(Items from a data source)

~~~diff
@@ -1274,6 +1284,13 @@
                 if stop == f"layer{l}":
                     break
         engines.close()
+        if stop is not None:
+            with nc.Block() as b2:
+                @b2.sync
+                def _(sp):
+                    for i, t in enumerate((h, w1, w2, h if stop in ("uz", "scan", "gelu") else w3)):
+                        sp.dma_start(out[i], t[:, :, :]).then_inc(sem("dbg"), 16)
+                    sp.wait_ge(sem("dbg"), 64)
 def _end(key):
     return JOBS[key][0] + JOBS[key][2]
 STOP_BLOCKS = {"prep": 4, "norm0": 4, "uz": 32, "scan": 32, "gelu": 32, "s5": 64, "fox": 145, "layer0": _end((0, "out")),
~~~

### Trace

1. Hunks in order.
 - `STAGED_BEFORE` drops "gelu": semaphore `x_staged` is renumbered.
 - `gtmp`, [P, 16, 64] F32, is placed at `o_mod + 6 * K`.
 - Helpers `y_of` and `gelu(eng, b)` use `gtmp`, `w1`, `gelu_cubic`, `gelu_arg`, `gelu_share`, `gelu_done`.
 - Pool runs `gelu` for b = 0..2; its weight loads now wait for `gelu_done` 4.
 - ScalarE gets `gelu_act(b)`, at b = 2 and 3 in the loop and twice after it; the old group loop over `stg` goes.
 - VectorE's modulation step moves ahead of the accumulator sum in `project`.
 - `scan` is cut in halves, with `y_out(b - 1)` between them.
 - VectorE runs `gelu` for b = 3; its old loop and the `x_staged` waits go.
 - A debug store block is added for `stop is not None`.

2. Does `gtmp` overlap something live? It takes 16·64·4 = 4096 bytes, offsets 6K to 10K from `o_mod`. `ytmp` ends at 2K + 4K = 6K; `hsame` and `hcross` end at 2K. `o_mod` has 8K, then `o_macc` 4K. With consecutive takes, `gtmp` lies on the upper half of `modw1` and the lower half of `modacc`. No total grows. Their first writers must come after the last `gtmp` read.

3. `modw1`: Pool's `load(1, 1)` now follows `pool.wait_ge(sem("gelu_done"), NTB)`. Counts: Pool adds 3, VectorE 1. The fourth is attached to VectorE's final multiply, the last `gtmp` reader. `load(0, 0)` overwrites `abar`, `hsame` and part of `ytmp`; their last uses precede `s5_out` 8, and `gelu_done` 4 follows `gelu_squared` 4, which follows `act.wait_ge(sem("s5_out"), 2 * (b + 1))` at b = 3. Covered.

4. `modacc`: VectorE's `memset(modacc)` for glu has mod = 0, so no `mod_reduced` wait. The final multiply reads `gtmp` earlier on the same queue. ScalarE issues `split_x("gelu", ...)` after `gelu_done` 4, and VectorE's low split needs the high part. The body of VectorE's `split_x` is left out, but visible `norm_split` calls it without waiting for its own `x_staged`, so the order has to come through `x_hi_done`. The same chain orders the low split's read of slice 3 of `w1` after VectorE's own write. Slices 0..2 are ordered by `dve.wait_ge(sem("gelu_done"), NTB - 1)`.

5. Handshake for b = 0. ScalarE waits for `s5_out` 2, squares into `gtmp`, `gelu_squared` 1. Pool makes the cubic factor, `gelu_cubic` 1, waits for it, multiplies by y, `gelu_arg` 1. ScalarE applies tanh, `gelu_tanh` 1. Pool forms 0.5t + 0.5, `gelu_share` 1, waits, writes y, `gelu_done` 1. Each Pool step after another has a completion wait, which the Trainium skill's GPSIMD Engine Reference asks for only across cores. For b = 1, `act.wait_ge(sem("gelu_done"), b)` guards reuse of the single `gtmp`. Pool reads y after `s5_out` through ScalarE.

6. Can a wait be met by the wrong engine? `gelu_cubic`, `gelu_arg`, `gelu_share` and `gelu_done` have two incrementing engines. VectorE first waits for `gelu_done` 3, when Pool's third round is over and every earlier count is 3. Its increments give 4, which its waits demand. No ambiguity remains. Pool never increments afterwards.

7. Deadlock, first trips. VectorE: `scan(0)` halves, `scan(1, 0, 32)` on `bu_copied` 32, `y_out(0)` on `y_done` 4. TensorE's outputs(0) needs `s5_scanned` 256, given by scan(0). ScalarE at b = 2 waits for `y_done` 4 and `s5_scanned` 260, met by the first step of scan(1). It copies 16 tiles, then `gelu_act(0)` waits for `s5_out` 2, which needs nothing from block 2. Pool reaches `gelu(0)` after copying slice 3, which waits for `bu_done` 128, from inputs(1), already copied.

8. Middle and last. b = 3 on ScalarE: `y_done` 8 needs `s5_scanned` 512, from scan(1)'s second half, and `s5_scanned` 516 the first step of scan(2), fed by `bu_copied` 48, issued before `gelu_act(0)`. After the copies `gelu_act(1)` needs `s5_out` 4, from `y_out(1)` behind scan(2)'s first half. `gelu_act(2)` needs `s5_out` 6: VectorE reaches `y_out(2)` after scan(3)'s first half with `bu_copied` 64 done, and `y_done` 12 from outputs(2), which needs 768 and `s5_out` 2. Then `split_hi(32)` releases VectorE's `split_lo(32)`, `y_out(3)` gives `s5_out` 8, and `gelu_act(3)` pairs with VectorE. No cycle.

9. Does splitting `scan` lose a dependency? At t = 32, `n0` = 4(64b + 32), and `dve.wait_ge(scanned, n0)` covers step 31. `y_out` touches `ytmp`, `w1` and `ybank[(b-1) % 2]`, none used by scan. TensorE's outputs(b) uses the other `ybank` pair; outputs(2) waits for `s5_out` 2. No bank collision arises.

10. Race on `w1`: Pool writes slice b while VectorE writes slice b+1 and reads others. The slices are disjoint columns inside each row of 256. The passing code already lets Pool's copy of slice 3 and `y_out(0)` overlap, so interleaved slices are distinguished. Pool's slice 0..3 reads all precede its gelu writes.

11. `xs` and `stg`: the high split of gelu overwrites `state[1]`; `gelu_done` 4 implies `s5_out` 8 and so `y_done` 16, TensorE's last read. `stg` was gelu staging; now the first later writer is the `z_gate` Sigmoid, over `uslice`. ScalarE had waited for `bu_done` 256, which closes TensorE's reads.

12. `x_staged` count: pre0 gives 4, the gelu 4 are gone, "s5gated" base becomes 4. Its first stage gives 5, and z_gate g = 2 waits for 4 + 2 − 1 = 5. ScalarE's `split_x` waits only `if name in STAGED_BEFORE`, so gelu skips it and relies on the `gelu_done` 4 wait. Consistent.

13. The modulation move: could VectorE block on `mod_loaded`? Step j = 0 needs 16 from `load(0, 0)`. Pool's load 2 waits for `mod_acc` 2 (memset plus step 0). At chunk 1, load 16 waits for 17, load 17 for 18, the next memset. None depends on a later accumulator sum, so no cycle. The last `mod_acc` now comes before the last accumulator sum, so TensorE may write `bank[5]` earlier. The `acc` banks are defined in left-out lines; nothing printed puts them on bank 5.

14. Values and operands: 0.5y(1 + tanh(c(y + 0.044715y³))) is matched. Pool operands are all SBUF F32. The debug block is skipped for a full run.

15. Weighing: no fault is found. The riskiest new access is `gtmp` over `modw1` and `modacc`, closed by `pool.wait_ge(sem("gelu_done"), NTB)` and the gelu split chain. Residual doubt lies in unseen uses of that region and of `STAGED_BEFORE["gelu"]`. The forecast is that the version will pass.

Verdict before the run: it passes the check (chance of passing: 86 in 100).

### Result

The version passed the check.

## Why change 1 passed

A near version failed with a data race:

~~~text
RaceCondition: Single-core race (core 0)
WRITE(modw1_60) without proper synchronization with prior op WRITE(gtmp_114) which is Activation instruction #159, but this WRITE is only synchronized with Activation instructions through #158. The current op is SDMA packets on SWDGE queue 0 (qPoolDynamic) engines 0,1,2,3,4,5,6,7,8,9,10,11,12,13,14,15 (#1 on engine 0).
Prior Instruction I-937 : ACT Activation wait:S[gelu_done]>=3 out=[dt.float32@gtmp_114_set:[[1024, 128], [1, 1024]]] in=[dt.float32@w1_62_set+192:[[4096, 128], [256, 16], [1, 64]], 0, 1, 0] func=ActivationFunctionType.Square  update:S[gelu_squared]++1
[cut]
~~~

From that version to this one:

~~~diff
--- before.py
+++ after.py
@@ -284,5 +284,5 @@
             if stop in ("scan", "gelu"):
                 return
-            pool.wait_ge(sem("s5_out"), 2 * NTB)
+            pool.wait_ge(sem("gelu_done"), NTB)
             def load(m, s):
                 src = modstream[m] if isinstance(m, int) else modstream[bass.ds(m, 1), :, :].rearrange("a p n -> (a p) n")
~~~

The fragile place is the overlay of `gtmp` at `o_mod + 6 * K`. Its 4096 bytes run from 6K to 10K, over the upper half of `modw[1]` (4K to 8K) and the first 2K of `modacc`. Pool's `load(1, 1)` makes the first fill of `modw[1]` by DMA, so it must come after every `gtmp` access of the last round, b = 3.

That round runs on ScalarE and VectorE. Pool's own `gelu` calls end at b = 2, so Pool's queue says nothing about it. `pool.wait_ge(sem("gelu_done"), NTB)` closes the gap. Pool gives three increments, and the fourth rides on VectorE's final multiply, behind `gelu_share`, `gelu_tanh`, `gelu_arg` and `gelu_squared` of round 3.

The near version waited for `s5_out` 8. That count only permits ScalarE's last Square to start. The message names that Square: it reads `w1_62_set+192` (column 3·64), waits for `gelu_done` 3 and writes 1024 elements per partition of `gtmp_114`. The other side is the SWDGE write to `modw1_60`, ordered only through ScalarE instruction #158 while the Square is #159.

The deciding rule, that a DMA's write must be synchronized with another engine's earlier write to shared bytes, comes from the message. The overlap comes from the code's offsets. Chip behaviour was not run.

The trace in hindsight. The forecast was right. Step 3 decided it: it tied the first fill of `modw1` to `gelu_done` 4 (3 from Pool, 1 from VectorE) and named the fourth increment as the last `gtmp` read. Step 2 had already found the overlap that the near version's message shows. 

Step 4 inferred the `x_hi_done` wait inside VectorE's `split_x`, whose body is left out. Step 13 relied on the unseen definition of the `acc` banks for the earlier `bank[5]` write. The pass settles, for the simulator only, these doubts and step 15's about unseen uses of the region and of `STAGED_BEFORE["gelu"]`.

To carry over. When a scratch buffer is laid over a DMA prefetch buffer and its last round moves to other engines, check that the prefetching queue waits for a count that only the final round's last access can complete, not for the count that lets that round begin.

...

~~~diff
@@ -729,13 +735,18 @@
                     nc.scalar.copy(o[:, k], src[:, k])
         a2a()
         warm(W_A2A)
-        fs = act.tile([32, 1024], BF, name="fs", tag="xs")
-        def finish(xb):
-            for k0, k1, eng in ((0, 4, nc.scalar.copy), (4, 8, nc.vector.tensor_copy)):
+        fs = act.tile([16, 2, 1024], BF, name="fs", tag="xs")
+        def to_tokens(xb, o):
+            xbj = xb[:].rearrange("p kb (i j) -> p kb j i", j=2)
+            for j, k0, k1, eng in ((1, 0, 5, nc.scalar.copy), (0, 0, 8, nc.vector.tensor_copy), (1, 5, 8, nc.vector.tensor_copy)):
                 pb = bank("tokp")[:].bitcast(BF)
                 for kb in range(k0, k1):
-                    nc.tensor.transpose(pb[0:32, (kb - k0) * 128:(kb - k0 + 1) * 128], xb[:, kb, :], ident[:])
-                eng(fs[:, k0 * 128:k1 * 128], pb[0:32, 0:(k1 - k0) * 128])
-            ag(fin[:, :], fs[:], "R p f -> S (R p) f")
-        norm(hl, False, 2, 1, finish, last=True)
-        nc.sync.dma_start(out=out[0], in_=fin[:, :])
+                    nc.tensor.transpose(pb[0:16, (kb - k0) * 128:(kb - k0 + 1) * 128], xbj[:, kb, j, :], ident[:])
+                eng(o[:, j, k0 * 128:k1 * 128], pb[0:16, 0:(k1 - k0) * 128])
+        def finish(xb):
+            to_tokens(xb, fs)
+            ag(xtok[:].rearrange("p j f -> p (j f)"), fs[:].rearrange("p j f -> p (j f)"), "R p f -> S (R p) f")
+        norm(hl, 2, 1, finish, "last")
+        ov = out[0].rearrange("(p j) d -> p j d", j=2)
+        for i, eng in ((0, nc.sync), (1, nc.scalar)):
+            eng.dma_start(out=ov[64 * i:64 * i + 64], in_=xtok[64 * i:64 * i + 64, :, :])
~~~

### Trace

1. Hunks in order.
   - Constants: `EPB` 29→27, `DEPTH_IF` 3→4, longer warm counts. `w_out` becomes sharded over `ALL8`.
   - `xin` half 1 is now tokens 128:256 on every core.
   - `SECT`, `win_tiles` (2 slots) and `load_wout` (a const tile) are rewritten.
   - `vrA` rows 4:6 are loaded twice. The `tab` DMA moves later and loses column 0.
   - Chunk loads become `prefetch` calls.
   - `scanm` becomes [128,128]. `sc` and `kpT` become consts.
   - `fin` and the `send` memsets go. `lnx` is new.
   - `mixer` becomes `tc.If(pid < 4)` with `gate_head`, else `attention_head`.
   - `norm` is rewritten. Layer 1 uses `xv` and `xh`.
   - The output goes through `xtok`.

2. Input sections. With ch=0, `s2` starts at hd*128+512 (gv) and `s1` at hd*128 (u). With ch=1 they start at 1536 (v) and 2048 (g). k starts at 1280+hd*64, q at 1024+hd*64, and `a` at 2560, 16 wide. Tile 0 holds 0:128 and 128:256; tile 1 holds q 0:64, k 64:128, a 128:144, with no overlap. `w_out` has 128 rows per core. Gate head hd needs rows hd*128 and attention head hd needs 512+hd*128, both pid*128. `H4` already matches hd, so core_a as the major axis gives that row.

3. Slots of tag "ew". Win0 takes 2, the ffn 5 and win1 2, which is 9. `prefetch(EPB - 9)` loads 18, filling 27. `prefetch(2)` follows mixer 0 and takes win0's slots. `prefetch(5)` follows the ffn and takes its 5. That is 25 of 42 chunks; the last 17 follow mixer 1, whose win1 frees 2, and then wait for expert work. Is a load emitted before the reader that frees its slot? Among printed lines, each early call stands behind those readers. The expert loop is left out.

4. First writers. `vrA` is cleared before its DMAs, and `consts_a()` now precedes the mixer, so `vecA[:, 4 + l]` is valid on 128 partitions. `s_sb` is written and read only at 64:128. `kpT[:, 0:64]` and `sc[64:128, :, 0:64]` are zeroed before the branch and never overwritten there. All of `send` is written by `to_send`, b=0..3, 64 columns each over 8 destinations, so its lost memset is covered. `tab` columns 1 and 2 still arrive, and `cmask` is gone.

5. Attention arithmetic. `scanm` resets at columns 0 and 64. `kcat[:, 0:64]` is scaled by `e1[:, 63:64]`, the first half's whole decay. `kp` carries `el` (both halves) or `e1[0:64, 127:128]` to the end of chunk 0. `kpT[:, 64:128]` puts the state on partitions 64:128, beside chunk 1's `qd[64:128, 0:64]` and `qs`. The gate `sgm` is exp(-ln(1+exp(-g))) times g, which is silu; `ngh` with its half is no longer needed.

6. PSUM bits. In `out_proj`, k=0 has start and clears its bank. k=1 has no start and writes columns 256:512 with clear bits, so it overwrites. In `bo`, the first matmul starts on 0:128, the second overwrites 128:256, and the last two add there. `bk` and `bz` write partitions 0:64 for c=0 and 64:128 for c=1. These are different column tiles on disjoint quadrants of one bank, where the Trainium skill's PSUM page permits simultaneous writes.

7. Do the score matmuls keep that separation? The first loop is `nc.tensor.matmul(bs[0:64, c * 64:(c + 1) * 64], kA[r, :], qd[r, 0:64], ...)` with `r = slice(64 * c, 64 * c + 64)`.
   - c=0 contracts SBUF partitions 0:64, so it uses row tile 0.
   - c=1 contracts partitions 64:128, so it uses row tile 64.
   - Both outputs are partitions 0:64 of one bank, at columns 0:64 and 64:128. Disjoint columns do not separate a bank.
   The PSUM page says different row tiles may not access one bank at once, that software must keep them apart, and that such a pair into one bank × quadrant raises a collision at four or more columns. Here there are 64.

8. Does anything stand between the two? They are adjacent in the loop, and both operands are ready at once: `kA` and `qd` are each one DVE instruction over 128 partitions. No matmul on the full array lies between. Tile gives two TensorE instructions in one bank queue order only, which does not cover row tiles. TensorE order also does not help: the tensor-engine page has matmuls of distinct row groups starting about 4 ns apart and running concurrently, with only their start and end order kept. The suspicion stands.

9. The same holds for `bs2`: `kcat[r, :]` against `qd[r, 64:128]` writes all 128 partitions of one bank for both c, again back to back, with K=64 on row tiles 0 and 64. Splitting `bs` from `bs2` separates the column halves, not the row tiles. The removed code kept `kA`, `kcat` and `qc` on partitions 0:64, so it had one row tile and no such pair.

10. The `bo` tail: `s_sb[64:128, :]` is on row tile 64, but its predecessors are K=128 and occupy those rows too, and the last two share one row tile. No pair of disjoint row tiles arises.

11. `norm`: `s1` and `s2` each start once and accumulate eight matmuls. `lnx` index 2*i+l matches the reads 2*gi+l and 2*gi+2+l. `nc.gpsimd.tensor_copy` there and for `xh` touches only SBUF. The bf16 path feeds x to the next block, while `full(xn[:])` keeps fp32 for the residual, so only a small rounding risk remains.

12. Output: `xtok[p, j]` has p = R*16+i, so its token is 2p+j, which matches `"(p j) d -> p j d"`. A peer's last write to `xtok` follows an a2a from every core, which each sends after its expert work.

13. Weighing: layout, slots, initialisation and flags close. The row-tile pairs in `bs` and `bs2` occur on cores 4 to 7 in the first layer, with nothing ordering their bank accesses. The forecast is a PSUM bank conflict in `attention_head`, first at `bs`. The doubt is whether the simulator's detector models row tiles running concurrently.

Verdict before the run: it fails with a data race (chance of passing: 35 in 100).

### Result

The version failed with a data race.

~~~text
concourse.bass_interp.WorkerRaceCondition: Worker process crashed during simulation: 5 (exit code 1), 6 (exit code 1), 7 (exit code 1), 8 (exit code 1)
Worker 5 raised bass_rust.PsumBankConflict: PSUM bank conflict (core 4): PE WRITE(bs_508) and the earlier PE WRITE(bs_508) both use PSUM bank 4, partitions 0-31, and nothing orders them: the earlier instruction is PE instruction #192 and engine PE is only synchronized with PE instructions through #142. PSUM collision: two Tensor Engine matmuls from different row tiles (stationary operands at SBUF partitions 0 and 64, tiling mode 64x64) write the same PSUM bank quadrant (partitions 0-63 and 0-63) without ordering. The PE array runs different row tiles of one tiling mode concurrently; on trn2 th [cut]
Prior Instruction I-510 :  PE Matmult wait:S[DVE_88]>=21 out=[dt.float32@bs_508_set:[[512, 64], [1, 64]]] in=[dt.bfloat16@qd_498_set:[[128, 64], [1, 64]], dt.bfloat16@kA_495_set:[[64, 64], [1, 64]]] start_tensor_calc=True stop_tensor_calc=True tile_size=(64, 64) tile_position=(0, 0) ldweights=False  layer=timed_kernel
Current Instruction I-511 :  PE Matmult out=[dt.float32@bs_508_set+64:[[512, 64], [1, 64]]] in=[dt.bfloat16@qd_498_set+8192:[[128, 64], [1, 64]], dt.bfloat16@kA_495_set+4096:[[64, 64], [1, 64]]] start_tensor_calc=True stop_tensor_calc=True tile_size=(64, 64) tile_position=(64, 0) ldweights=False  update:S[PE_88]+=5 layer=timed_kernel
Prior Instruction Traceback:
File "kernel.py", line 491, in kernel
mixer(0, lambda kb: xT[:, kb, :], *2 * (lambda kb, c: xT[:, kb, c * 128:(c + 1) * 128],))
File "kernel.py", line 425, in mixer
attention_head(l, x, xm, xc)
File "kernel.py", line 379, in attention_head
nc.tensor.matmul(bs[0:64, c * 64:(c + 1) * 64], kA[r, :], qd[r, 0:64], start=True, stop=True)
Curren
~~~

Problem: Looking at the data above, how many lines hold the string "holds"? Reply with only the number.

Answer to the exercise: 2